Scan the entries that follow for the word "behind", then report every line in which it appears.
========================================================================
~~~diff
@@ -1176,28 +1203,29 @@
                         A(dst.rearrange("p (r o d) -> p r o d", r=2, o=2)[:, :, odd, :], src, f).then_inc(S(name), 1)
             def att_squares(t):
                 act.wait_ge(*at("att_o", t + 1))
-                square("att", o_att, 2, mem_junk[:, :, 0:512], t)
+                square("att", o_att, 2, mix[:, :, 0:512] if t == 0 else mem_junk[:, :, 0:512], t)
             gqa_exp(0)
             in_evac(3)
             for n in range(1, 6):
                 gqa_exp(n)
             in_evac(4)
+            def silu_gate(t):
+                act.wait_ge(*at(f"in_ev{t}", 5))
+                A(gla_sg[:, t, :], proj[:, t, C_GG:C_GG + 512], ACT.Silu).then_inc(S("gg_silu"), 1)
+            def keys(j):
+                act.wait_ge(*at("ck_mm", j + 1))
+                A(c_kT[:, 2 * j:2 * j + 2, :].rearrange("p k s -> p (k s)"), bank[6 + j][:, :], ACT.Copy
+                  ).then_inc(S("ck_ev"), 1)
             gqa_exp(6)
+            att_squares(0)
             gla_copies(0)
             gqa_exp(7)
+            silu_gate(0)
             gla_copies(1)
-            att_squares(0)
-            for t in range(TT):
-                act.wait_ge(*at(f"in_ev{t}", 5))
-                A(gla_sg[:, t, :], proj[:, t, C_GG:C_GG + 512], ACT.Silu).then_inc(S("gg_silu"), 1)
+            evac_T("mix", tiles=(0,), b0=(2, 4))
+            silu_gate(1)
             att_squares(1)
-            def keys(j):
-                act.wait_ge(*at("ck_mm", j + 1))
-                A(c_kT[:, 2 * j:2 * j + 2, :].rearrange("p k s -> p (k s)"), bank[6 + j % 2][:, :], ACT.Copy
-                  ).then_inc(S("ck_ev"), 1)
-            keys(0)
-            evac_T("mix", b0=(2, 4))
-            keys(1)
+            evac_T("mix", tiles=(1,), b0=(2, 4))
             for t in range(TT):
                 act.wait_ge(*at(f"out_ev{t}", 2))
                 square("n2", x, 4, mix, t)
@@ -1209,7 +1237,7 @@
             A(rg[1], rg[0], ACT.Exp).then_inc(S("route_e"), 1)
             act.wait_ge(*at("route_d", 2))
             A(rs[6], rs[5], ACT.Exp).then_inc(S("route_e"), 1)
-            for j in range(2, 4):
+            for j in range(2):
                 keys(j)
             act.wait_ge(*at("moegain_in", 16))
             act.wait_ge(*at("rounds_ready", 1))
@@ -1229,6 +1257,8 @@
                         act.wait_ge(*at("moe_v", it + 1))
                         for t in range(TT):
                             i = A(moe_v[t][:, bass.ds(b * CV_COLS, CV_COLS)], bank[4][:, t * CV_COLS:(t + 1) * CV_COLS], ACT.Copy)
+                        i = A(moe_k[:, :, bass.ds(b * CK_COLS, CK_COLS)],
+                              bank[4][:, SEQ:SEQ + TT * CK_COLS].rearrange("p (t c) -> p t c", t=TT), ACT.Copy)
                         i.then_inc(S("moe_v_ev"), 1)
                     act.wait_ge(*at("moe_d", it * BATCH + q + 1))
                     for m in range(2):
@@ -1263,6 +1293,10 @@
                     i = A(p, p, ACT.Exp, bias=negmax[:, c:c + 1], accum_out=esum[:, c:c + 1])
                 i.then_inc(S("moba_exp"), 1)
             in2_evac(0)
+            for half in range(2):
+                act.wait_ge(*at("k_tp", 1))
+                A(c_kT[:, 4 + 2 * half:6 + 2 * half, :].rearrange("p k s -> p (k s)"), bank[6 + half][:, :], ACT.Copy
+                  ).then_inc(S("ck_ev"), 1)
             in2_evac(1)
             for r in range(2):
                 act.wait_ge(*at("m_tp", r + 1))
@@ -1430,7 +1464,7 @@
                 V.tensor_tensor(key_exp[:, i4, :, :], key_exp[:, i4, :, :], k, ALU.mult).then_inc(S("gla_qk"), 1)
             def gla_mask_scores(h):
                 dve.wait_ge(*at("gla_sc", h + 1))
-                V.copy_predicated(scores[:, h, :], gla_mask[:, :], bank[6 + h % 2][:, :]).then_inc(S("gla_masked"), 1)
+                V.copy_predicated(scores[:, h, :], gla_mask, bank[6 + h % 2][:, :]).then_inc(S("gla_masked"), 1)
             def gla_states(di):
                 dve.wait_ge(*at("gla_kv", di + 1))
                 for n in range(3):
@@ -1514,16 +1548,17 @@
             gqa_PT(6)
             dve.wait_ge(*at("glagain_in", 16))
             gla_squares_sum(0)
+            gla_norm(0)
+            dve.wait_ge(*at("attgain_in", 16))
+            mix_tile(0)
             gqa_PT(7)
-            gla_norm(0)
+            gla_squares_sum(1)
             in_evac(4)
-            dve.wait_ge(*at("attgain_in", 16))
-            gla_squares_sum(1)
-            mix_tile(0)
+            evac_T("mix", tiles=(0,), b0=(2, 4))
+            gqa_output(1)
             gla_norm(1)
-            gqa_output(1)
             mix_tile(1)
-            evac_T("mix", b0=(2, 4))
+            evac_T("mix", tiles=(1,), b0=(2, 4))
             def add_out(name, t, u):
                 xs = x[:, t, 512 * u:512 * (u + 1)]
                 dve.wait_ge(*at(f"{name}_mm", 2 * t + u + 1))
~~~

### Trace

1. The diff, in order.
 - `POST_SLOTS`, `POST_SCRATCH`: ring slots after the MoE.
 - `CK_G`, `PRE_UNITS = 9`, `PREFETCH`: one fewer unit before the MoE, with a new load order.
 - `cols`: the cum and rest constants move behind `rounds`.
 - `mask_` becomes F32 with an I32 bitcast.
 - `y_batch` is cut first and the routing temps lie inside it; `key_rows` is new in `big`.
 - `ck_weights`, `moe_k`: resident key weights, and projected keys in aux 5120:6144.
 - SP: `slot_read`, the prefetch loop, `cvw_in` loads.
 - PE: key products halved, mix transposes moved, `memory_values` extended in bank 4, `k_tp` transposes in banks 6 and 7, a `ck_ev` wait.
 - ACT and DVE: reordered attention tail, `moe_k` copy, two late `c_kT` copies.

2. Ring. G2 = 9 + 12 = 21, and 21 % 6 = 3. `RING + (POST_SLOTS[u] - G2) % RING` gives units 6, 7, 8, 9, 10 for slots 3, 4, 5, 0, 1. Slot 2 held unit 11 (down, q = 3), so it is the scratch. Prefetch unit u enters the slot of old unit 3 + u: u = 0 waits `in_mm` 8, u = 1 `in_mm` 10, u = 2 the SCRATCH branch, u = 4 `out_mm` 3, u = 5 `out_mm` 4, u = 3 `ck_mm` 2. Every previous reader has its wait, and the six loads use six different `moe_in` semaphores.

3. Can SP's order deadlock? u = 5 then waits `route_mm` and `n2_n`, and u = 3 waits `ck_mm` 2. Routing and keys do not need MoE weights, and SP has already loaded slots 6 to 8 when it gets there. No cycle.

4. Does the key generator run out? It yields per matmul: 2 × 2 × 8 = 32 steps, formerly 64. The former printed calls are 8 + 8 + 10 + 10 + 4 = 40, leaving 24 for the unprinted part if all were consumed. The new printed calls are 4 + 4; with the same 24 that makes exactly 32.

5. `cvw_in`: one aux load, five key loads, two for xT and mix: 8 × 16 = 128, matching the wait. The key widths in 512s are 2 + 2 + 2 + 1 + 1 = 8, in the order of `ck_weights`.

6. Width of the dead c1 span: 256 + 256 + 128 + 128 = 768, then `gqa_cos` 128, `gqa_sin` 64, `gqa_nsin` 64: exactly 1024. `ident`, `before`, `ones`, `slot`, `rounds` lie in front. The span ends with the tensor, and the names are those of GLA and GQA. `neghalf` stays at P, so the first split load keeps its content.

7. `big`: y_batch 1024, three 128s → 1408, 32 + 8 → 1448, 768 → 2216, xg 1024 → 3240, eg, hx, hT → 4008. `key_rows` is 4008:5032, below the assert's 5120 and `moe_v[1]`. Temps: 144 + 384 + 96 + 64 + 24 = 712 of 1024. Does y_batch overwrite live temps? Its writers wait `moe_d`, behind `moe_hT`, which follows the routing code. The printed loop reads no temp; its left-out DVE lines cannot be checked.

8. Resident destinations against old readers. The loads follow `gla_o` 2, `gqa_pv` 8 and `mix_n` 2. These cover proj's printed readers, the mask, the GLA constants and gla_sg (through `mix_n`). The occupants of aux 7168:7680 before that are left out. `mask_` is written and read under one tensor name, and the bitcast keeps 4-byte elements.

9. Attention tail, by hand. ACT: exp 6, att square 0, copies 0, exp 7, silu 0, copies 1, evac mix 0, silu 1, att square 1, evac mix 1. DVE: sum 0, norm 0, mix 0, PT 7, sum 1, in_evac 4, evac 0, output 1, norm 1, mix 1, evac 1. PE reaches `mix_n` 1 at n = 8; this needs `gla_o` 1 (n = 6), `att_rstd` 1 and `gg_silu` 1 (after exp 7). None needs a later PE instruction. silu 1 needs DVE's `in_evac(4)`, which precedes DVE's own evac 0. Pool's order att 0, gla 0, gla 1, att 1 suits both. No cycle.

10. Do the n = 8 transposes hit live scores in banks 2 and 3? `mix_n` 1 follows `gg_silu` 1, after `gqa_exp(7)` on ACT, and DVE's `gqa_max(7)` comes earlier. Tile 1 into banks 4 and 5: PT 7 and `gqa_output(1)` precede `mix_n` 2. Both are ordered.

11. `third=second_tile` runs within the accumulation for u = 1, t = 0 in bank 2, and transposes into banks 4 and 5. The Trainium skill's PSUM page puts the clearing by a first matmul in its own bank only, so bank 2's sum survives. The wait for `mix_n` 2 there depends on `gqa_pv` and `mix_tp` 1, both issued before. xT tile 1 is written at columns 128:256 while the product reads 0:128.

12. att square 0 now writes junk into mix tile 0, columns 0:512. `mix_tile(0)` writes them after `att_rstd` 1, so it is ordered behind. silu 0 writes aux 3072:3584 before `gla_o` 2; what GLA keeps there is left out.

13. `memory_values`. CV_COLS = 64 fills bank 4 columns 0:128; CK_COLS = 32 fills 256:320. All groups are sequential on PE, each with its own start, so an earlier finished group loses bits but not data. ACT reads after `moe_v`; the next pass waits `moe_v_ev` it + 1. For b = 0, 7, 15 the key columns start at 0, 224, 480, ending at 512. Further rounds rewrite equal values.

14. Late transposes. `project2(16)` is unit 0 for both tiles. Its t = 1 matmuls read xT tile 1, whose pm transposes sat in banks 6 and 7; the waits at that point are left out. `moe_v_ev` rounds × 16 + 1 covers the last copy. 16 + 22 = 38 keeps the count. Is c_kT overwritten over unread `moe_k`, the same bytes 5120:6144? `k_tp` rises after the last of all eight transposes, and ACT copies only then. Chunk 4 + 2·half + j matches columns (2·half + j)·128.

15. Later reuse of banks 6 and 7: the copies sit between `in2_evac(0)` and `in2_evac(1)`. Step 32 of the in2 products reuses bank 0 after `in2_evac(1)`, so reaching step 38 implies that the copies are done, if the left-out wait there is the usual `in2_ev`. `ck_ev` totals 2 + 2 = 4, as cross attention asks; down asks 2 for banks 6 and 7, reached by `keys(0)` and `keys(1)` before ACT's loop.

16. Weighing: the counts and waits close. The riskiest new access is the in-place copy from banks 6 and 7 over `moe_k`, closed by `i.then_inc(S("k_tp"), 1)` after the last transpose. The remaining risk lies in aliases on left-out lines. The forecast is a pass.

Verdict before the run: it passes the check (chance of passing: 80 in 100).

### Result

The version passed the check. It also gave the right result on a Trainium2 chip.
========================================================================
## Task answer:
 - `cols`: the cum and rest constants move behind `rounds`.
7. `big`: y_batch 1024, three 128s → 1408, 32 + 8 → 1448, 768 → 2216, xg 1024 → 3240, eg, hx, hT → 4008. `key_rows` is 4008:5032, below the assert's 5120 and `moe_v[1]`. Temps: 144 + 384 + 96 + 64 + 24 = 712 of 1024. Does y_batch overwrite live temps? Its writers wait `moe_d`, behind `moe_hT`, which follows the routing code. The printed loop reads no temp; its left-out DVE lines cannot be checked.
12. att square 0 now writes junk into mix tile 0, columns 0:512. `mix_tile(0)` writes them after `att_rstd` 1, so it is ordered behind. silu 0 writes aux 3072:3584 before `gla_o` 2; what GLA keeps there is left out.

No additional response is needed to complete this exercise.